EXERCISE DETAILS:
Only the lines with "also" in them need to be copied from the listing.

DATA FOR PROCESSING:
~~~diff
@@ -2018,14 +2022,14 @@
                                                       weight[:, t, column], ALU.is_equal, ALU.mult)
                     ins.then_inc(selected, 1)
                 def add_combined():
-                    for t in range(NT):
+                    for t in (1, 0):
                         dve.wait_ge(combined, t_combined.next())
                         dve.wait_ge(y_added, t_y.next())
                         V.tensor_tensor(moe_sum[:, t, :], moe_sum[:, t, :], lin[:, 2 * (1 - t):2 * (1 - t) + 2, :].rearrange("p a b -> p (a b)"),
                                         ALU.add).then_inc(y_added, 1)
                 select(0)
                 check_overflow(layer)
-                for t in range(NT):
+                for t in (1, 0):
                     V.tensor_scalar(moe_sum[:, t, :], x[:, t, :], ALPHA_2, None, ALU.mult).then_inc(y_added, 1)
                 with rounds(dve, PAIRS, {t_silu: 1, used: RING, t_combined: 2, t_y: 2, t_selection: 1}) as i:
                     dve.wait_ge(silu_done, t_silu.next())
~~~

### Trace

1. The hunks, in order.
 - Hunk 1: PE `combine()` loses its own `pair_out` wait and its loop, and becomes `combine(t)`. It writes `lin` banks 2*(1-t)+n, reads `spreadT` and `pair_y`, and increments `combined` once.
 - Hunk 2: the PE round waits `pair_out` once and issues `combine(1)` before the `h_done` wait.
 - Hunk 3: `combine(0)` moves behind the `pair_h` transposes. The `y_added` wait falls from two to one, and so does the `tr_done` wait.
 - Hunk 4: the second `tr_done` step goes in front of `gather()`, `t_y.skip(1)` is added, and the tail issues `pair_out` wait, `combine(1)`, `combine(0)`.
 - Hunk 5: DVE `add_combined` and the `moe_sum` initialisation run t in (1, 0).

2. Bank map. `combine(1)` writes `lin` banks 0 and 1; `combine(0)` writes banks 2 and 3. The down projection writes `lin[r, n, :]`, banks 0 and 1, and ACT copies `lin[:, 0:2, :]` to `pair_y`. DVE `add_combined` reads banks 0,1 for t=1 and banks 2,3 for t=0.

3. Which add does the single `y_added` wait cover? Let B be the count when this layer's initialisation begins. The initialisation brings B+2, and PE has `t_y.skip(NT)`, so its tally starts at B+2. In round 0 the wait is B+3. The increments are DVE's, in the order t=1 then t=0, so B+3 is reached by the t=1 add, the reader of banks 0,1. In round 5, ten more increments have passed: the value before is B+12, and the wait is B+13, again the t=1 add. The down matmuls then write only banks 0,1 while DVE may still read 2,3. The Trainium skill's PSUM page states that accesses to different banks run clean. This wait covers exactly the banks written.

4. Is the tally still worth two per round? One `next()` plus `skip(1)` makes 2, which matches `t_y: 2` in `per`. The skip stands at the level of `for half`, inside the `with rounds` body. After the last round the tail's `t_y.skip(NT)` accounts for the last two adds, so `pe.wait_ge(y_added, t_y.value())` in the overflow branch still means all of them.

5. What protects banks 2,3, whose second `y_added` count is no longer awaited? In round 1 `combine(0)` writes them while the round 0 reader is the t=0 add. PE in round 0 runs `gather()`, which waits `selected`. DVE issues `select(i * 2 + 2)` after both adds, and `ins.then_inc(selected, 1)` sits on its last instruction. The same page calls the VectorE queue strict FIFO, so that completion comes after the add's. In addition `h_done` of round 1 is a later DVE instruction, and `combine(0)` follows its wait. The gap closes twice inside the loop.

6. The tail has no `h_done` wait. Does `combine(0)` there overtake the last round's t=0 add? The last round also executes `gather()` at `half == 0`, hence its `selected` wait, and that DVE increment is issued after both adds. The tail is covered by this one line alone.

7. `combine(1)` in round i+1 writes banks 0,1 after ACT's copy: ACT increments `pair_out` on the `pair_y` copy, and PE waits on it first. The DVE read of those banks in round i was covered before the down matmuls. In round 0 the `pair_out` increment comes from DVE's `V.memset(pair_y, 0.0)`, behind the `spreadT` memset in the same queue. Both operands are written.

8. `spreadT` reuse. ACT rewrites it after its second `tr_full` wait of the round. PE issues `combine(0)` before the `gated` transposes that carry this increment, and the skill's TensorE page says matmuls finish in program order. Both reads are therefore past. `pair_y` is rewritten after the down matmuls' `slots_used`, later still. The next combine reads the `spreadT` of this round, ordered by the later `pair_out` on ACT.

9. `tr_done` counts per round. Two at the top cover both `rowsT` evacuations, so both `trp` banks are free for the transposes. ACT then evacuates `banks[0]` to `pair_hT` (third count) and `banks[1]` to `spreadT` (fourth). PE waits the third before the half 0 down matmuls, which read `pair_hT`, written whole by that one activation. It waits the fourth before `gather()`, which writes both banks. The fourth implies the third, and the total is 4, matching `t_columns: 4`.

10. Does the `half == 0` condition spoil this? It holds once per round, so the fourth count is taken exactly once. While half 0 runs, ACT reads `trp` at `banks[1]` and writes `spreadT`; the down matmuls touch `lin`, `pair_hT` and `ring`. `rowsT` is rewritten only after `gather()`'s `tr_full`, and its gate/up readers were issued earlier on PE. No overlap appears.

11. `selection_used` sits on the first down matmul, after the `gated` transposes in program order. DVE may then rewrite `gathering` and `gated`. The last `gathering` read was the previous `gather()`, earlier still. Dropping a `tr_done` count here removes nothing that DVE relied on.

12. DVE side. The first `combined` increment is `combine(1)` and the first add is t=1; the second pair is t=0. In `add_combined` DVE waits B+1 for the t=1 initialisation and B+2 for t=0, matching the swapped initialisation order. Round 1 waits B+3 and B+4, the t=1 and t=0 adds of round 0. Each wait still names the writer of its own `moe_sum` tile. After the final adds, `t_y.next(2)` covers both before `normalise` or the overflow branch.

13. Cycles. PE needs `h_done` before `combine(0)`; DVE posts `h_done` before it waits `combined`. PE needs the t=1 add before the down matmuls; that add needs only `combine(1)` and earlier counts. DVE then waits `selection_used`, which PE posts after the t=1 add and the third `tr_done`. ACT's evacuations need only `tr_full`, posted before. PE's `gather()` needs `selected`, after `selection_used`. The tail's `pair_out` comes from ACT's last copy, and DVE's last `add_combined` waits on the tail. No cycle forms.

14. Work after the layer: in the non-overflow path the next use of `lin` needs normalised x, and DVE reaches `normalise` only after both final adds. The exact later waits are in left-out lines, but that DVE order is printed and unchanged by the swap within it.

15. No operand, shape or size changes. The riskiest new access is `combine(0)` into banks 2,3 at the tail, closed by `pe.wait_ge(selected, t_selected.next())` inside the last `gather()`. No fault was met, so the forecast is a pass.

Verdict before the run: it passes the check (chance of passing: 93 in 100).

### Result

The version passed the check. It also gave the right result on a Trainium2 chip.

TASK SOLUTION:
6. The tail has no `h_done` wait. Does `combine(0)` there overtake the last round's t=0 add? The last round also executes `gather()` at `half == 0`, hence its `selected` wait, and that DVE increment is issued after both adds. The tail is covered by this one line alone.
The version passed the check. It also gave the right result on a Trainium2 chip.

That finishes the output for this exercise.